__Exercise details__
Across the entries below, how many lines contain the string "subtract"? Only the number is wanted.

Collected data entries
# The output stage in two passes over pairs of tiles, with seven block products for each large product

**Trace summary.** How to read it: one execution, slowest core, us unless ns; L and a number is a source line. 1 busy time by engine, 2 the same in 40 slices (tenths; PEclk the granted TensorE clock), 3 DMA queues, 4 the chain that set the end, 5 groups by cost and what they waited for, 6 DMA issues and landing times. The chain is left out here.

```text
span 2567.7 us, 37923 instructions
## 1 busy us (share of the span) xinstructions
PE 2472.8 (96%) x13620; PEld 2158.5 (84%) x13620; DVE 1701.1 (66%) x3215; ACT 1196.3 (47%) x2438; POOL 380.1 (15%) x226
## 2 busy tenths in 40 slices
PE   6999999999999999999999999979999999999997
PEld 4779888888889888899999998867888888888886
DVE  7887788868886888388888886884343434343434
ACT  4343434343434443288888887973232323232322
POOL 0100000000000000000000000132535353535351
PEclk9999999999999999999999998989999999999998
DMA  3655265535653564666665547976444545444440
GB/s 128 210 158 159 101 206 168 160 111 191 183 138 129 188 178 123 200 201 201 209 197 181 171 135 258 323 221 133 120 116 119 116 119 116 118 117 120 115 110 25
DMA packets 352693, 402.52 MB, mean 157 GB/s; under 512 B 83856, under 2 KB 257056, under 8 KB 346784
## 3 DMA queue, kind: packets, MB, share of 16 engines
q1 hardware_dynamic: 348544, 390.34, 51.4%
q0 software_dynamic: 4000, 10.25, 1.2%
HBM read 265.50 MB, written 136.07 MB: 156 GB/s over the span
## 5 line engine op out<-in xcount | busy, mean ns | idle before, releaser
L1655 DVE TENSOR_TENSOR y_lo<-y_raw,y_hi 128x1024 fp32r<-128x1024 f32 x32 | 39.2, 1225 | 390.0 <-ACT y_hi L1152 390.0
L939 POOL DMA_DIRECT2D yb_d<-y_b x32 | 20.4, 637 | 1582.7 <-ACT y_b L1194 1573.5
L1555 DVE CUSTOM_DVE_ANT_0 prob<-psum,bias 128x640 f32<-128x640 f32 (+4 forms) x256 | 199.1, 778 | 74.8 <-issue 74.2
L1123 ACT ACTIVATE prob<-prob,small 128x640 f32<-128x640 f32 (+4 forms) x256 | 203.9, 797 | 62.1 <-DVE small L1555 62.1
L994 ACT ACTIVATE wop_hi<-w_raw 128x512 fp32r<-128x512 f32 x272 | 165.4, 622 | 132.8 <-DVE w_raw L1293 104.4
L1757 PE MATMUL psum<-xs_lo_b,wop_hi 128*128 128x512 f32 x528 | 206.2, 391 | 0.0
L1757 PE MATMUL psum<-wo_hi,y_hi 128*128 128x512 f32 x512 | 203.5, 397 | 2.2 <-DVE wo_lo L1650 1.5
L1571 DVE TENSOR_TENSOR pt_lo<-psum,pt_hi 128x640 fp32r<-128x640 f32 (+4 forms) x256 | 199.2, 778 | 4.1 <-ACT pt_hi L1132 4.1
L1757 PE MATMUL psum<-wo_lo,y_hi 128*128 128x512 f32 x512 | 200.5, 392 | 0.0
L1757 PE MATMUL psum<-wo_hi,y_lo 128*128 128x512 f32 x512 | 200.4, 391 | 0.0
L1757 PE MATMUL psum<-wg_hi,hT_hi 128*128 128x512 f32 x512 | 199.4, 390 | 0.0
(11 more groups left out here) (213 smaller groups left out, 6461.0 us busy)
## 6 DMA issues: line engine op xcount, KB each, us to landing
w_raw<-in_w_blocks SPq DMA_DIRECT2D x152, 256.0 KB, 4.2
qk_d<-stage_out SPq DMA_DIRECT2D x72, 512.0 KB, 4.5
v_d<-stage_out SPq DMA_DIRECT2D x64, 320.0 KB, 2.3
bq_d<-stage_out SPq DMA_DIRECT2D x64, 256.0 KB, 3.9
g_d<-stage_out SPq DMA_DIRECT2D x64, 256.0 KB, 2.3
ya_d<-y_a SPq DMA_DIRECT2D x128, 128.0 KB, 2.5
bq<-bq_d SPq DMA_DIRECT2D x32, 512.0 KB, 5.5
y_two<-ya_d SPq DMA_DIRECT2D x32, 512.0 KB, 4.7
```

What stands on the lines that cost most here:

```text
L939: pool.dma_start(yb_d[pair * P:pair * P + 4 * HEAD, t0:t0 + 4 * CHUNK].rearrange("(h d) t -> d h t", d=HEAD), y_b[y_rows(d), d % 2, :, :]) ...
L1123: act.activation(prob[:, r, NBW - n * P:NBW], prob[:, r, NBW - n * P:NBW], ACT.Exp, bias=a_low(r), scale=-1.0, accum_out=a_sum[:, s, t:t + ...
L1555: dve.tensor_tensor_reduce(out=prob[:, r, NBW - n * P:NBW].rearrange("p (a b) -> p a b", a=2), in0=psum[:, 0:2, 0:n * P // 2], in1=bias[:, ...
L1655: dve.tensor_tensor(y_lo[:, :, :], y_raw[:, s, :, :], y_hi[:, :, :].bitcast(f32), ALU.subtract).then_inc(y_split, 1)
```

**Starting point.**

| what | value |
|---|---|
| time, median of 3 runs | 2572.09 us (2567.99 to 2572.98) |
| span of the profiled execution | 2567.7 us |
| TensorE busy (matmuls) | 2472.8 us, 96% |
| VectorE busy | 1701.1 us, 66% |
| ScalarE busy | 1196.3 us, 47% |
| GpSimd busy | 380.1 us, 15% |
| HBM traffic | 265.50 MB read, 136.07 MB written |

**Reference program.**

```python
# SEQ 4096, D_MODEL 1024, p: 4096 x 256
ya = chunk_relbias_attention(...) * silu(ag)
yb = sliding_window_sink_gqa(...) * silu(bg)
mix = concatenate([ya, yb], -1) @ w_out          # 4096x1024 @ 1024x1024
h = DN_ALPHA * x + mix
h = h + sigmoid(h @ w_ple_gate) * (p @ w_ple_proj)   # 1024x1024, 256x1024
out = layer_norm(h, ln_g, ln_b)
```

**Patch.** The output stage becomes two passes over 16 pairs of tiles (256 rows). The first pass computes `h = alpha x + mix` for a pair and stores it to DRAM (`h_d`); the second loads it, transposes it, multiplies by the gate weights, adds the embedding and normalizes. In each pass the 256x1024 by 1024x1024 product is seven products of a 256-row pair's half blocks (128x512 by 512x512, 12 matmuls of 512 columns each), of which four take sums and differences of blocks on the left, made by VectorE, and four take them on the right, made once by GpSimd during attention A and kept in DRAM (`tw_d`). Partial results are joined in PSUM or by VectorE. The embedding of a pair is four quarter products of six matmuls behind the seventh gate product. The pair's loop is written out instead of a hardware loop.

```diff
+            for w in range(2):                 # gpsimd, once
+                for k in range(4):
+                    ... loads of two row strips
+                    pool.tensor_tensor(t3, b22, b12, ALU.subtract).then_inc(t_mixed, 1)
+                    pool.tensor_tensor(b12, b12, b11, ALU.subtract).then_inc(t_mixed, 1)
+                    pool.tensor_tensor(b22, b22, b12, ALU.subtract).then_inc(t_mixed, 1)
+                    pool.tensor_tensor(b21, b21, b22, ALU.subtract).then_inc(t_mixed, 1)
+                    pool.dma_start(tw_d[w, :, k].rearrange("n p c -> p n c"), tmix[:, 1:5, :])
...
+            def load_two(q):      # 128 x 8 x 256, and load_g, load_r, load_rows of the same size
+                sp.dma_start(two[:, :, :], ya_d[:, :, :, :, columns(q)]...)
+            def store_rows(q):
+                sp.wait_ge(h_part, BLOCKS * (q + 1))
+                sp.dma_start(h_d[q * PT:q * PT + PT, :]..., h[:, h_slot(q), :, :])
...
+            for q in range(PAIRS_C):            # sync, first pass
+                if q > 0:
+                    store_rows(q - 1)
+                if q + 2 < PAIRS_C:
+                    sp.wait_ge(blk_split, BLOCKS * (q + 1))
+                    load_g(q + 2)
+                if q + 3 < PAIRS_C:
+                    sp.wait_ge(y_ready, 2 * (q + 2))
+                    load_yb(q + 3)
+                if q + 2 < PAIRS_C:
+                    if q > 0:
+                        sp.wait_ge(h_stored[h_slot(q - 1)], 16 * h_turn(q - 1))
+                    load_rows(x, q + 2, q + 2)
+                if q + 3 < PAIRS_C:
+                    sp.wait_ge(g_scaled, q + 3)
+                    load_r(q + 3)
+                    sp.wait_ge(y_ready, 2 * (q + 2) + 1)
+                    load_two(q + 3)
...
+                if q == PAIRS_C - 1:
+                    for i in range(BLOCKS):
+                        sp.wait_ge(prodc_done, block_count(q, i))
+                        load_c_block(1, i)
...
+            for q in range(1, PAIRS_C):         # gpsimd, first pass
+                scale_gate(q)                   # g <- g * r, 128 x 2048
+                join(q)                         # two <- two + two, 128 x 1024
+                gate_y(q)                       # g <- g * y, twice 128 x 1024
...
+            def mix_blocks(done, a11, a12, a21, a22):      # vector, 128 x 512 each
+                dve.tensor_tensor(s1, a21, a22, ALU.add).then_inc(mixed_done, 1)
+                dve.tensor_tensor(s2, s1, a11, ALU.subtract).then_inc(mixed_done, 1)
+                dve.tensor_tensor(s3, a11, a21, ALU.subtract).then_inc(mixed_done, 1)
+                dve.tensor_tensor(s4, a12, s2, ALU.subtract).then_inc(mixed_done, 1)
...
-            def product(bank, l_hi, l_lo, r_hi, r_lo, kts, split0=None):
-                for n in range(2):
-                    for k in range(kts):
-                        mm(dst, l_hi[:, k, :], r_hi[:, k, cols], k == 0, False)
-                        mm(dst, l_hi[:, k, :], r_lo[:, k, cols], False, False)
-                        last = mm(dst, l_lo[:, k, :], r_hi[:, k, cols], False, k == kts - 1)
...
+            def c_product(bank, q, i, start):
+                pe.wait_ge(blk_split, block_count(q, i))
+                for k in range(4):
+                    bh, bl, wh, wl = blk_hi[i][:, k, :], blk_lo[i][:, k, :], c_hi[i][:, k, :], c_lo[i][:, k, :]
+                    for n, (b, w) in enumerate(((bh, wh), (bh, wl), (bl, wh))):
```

__Solution to this task__
8